Records from a dataset

= Beginning of Section =

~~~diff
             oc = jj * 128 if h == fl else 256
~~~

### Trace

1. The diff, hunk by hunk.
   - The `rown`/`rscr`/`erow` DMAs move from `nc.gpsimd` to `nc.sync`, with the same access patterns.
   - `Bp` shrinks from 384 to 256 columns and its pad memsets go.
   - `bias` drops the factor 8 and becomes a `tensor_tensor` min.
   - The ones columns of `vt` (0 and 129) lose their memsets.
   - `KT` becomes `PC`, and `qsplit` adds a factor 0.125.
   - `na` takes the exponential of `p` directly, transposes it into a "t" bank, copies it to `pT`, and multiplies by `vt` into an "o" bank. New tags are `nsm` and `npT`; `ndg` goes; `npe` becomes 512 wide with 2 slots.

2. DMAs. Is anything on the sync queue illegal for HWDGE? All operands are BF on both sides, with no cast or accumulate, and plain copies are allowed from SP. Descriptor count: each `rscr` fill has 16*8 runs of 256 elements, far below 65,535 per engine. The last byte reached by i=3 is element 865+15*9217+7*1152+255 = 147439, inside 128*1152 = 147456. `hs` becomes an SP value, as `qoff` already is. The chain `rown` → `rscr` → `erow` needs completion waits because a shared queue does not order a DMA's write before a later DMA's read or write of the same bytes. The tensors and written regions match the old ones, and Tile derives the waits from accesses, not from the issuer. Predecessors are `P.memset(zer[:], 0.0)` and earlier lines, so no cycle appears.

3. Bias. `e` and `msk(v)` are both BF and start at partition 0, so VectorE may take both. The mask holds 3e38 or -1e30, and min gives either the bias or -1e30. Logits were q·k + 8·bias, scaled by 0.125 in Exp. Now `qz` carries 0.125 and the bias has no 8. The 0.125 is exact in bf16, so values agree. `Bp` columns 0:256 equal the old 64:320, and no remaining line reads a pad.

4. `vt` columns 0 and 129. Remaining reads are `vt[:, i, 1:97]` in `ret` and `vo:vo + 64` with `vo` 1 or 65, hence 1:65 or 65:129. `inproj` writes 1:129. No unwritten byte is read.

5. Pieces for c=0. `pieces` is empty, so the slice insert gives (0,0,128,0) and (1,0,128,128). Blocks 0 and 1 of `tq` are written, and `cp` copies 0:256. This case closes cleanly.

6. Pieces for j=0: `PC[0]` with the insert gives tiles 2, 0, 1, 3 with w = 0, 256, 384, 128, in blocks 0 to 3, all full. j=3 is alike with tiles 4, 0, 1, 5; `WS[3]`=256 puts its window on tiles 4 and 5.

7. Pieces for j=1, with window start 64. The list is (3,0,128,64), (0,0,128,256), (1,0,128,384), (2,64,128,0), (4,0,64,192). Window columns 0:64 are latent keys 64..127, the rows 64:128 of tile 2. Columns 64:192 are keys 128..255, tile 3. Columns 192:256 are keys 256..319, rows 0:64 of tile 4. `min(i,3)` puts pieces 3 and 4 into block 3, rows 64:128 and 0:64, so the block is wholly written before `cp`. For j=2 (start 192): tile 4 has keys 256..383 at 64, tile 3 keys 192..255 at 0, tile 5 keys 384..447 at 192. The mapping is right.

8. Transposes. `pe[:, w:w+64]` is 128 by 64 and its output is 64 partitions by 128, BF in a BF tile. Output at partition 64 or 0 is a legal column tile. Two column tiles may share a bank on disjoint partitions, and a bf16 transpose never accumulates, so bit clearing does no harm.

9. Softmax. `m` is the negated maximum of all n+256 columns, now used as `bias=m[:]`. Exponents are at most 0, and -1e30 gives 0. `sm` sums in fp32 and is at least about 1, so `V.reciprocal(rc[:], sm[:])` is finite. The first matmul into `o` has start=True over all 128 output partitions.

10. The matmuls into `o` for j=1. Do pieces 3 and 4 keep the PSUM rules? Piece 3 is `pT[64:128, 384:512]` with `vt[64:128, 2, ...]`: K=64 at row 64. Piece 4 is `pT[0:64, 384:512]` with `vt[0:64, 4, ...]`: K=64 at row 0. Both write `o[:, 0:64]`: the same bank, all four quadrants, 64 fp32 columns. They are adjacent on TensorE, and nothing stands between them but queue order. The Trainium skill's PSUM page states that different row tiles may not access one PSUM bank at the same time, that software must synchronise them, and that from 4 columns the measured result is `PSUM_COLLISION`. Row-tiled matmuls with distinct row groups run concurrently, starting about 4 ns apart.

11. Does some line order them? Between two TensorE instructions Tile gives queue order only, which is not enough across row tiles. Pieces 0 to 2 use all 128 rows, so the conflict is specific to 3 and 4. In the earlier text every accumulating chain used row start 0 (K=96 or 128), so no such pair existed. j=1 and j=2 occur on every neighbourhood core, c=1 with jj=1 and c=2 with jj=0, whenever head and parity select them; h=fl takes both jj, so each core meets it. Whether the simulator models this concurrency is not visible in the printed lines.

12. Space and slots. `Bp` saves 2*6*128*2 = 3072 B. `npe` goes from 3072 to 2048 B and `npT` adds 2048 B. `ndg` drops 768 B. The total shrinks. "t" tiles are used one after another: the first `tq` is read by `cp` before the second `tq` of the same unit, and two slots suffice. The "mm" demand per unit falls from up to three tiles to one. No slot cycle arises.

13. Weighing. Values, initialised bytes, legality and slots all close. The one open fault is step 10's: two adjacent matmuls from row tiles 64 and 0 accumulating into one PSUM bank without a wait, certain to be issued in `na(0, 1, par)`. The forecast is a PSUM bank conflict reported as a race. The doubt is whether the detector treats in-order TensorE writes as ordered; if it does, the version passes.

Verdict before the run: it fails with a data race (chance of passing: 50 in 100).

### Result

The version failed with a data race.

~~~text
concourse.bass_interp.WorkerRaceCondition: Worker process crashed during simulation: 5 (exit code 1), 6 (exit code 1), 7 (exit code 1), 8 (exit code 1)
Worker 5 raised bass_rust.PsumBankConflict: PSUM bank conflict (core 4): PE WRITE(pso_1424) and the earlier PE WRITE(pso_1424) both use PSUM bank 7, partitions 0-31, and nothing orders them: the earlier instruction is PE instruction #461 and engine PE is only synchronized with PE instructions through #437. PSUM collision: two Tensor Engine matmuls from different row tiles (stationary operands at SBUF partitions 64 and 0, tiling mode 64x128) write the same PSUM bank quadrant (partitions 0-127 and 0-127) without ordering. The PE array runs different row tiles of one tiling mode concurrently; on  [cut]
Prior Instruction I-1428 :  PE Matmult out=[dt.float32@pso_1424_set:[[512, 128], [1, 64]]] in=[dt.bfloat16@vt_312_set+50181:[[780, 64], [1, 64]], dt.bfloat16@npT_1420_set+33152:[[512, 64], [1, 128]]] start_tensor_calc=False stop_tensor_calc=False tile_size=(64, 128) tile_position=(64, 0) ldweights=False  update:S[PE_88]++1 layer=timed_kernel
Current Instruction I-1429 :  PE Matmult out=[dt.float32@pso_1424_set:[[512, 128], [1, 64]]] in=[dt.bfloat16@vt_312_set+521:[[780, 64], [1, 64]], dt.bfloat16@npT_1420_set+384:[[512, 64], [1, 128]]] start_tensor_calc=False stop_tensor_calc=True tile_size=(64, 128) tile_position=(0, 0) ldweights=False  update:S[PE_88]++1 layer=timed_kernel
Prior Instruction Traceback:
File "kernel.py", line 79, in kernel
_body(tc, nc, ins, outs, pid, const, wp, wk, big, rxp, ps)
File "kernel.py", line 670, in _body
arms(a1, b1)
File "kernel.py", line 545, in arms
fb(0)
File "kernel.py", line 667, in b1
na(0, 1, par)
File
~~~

= End of Section =

**How to complete this task:** Search the data for "output". Copy every matching line.

**Written solution:**
8. Transposes. `pe[:, w:w+64]` is 128 by 64 and its output is 64 partitions by 128, BF in a BF tile. Output at partition 64 or 0 is a legal column tile. Two column tiles may share a bank on disjoint partitions, and a bf16 transpose never accumulates, so bit clearing does no harm.
9. Softmax. `m` is the negated maximum of all n+256 columns, now used as `bias=m[:]`. Exponents are at most 0, and -1e30 gives 0. `sm` sums in fp32 and is at least about 1, so `V.reciprocal(rc[:], sm[:])` is finite. The first matmul into `o` has start=True over all 128 output partitions.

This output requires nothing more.